### Exercise instructions
Which lines of the listing hold the string "isinstance"? Show each of them.

### The input

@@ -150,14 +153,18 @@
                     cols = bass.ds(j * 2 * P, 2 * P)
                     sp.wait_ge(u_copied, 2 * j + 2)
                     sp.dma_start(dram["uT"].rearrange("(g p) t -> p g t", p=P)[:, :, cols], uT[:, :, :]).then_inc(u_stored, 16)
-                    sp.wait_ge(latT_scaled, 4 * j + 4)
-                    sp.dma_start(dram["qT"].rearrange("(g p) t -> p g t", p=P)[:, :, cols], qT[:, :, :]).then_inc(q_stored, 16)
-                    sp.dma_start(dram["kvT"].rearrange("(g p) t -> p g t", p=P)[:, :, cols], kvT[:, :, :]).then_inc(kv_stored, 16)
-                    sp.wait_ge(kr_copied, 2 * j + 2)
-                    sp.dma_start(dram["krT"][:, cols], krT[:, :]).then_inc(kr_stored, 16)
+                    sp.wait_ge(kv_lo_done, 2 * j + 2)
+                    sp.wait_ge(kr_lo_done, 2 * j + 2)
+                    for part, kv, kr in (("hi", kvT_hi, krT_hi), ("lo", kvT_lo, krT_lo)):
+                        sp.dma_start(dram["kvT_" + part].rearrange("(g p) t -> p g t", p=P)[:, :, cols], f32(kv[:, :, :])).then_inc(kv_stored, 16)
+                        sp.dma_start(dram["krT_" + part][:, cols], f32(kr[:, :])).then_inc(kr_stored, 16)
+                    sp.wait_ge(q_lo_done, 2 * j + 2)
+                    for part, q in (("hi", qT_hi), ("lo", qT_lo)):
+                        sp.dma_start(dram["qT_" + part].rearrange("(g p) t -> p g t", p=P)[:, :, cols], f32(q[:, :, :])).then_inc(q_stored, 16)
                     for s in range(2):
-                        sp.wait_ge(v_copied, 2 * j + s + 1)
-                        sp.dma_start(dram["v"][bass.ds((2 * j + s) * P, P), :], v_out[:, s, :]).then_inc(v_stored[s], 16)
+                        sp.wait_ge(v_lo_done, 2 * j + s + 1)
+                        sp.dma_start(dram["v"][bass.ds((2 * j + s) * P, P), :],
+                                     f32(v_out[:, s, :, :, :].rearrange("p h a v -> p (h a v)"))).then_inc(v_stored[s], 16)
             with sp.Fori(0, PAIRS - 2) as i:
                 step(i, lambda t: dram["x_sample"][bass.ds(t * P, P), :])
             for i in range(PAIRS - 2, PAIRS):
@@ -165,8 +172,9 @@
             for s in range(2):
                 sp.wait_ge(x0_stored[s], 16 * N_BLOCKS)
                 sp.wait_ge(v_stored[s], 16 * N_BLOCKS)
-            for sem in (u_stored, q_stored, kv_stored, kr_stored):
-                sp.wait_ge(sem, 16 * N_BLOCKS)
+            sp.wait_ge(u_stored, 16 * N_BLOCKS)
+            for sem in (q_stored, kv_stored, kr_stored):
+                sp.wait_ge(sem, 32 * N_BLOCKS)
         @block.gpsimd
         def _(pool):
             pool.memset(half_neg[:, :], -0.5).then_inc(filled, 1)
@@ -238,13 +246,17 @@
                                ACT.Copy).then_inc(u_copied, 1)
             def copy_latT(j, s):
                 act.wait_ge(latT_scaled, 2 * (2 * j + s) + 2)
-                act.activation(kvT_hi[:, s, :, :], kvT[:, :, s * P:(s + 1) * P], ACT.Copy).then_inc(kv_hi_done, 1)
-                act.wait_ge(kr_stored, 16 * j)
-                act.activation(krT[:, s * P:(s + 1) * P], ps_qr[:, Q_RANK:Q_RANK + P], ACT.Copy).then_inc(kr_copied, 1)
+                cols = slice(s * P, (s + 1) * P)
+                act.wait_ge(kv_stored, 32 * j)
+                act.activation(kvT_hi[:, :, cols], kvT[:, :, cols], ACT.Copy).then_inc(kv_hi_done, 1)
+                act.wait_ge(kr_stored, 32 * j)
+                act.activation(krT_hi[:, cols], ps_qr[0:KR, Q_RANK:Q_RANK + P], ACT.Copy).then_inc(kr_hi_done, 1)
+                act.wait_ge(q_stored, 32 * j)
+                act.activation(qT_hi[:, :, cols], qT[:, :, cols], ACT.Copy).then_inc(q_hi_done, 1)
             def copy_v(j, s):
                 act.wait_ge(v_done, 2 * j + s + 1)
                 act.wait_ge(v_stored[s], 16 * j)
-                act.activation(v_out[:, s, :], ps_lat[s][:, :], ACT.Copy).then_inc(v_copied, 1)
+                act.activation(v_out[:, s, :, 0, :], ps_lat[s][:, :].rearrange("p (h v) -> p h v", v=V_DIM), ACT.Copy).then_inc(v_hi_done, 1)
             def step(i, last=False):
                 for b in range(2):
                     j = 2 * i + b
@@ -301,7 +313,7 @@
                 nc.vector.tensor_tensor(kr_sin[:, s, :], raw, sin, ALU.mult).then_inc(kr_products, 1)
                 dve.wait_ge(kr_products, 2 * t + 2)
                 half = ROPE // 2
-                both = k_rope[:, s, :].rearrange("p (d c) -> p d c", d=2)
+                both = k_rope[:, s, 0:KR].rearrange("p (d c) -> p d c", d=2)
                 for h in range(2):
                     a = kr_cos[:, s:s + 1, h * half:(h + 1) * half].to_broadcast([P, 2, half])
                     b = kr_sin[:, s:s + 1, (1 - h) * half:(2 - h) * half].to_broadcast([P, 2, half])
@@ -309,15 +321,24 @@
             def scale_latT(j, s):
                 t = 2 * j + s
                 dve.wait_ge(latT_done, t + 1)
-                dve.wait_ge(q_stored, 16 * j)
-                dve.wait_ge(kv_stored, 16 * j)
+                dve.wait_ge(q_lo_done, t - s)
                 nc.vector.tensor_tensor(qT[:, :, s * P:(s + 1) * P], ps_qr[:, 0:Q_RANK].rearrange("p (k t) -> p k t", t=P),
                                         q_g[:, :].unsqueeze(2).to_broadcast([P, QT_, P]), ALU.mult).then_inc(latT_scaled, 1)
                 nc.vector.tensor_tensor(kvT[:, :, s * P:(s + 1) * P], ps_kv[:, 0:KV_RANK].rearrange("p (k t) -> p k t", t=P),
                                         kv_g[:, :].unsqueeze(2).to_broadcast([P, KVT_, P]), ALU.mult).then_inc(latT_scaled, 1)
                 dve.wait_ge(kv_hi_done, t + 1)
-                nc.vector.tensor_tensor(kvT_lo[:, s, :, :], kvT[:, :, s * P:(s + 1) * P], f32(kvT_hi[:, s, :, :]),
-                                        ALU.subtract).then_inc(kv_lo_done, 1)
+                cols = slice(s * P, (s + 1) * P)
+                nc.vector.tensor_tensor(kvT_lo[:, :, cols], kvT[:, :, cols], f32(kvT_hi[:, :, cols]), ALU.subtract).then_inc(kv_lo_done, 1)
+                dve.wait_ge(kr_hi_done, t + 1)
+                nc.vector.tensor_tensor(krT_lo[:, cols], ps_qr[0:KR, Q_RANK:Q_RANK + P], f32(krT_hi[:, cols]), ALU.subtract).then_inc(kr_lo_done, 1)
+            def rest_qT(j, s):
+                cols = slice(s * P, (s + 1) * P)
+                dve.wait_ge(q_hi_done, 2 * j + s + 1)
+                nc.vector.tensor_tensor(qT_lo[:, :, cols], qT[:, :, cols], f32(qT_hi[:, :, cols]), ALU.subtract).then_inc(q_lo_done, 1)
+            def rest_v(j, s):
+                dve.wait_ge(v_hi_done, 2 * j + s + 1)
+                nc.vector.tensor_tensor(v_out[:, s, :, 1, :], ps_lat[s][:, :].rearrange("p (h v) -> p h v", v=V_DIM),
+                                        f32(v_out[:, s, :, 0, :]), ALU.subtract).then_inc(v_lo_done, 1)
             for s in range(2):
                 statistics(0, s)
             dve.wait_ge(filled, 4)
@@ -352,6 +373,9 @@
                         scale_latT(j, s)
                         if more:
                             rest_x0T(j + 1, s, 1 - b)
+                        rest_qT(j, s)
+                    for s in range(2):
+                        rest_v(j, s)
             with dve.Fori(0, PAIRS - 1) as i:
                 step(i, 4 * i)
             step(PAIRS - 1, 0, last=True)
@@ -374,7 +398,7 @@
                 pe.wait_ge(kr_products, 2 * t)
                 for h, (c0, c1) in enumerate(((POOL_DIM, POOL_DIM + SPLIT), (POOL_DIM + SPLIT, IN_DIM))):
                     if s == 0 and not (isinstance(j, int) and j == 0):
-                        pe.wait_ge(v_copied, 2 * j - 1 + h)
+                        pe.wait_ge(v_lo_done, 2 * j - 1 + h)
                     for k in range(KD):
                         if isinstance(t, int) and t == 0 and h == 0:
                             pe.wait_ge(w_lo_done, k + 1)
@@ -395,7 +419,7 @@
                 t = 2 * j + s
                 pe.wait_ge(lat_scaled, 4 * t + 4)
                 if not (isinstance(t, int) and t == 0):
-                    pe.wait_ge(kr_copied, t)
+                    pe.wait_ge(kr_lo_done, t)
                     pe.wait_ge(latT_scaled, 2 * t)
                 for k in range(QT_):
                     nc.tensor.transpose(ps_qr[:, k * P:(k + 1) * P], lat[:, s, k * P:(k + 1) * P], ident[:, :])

### Result for this exercise
                     if s == 0 and not (isinstance(j, int) and j == 0):
                         if isinstance(t, int) and t == 0 and h == 0:
                 if not (isinstance(t, int) and t == 0):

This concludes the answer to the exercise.